● **Exercise**
Exactly the lines from the top of the records below through the one containing "act.wait_ge(var_ready, n + 1)" must be set down, with no line added or dropped.

● **Records for this task**
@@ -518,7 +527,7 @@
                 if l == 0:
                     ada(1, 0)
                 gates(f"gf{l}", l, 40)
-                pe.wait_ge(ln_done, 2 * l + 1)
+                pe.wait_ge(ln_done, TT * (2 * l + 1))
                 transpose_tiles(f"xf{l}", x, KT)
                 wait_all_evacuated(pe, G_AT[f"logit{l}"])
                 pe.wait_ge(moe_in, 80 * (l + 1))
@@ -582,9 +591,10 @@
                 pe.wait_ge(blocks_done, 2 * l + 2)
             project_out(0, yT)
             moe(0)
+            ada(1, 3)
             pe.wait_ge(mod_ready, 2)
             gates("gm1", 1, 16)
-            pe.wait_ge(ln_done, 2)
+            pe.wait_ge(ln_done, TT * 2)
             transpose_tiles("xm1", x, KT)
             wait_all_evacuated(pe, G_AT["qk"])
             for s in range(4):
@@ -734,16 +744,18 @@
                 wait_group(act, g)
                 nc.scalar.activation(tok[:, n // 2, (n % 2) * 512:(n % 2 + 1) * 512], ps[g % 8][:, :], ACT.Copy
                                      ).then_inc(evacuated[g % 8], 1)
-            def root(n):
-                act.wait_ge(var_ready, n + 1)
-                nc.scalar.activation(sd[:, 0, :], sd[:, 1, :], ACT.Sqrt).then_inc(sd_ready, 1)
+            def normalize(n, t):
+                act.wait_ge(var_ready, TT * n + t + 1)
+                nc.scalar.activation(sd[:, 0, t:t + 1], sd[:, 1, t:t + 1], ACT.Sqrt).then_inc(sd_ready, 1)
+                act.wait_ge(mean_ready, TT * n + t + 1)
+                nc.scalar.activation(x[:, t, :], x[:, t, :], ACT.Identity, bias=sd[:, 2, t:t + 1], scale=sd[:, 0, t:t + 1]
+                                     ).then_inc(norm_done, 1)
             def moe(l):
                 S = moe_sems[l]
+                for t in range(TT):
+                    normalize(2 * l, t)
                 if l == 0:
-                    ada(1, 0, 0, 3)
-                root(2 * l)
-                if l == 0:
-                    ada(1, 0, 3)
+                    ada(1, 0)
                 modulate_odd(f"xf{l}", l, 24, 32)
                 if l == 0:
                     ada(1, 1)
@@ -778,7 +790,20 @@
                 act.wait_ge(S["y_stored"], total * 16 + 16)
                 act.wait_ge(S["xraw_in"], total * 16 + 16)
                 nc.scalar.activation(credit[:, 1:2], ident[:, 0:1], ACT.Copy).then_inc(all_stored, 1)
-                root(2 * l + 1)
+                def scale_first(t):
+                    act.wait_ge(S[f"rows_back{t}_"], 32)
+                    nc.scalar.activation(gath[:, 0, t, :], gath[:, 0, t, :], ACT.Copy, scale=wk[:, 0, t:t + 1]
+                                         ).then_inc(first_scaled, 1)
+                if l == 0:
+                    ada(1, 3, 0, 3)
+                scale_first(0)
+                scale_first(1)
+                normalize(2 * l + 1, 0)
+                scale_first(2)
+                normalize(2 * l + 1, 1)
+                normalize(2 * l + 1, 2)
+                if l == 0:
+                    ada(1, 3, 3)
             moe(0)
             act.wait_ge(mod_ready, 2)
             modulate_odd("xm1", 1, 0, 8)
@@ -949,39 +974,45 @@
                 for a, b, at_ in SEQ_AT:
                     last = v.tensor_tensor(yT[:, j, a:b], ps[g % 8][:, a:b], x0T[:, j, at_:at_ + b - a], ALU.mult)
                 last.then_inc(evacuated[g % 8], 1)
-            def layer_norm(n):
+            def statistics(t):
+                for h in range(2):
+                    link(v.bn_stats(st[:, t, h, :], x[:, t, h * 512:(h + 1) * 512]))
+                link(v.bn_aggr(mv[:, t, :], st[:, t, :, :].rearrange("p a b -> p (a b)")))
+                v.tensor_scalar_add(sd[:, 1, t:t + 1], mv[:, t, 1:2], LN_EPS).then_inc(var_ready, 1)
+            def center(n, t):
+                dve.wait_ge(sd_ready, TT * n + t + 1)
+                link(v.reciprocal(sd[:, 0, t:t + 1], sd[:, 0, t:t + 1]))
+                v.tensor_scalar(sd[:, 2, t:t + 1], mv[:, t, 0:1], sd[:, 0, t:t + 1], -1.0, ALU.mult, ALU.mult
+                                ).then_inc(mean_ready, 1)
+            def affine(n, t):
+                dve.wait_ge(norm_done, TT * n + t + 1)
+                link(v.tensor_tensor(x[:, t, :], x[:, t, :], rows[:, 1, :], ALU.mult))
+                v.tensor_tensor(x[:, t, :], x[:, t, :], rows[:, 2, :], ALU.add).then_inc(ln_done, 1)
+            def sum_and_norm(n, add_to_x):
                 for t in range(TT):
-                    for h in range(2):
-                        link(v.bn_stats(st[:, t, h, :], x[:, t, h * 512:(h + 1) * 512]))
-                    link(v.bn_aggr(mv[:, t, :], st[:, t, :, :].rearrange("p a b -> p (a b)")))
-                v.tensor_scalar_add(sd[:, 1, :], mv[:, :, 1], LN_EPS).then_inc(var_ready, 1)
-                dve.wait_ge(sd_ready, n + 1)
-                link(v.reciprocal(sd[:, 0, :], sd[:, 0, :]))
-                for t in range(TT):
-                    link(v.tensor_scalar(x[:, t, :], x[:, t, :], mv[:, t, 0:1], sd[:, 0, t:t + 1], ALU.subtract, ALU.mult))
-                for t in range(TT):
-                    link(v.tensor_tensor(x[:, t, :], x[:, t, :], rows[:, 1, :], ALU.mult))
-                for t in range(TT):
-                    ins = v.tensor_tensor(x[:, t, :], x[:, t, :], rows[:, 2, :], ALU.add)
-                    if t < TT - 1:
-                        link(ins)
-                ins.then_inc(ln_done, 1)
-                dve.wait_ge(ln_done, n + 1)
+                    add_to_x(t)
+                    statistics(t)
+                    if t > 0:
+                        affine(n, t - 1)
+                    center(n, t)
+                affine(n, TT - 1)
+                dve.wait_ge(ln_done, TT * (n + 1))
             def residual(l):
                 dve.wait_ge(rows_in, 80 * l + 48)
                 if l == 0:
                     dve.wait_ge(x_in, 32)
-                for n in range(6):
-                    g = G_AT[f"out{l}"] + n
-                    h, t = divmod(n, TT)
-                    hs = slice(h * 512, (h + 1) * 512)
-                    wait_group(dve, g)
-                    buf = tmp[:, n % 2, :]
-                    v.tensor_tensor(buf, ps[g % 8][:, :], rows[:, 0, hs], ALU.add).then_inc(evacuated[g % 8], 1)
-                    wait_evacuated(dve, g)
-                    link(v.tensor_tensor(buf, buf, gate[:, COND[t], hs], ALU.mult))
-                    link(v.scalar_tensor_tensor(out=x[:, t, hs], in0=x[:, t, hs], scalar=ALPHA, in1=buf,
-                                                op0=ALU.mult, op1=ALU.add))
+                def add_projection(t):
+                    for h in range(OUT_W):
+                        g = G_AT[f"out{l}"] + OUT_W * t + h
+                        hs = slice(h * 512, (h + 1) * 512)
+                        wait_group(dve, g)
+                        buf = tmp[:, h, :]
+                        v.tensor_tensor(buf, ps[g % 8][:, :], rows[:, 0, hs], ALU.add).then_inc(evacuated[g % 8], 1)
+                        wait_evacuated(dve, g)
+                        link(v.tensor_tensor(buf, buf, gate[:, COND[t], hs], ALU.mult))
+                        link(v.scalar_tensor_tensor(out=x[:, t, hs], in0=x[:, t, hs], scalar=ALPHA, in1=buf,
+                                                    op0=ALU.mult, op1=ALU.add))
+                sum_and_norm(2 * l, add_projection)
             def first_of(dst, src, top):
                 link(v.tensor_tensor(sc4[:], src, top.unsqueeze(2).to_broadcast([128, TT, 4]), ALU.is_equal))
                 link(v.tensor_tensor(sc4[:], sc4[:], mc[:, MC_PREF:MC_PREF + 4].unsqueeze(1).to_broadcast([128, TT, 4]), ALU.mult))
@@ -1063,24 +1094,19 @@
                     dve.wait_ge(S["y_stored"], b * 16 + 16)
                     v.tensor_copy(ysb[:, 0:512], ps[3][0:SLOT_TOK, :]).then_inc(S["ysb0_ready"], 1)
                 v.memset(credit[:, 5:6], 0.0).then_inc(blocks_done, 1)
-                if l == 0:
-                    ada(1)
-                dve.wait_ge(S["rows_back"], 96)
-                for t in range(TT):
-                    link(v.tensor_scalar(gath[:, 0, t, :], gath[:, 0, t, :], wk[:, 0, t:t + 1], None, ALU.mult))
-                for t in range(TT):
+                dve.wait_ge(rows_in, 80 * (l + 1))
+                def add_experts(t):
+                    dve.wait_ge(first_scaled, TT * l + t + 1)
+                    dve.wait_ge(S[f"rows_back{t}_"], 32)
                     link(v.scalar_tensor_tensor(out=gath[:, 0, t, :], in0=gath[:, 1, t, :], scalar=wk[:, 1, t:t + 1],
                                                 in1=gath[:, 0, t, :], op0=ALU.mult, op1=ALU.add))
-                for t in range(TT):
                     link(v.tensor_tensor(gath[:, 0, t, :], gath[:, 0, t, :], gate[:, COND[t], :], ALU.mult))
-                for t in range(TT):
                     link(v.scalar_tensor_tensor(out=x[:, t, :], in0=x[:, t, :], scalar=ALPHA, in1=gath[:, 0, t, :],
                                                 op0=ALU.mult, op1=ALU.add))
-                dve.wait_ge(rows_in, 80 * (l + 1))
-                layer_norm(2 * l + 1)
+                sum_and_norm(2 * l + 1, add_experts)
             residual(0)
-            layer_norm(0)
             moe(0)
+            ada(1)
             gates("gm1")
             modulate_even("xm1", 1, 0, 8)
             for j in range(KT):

● **Written reply**
@@ -518,7 +527,7 @@
                 if l == 0:
                     ada(1, 0)
                 gates(f"gf{l}", l, 40)
-                pe.wait_ge(ln_done, 2 * l + 1)
+                pe.wait_ge(ln_done, TT * (2 * l + 1))
                 transpose_tiles(f"xf{l}", x, KT)
                 wait_all_evacuated(pe, G_AT[f"logit{l}"])
                 pe.wait_ge(moe_in, 80 * (l + 1))
@@ -582,9 +591,10 @@
                 pe.wait_ge(blocks_done, 2 * l + 2)
             project_out(0, yT)
             moe(0)
+            ada(1, 3)
             pe.wait_ge(mod_ready, 2)
             gates("gm1", 1, 16)
-            pe.wait_ge(ln_done, 2)
+            pe.wait_ge(ln_done, TT * 2)
             transpose_tiles("xm1", x, KT)
             wait_all_evacuated(pe, G_AT["qk"])
             for s in range(4):
@@ -734,16 +744,18 @@
                 wait_group(act, g)
                 nc.scalar.activation(tok[:, n // 2, (n % 2) * 512:(n % 2 + 1) * 512], ps[g % 8][:, :], ACT.Copy
                                      ).then_inc(evacuated[g % 8], 1)
-            def root(n):
-                act.wait_ge(var_ready, n + 1)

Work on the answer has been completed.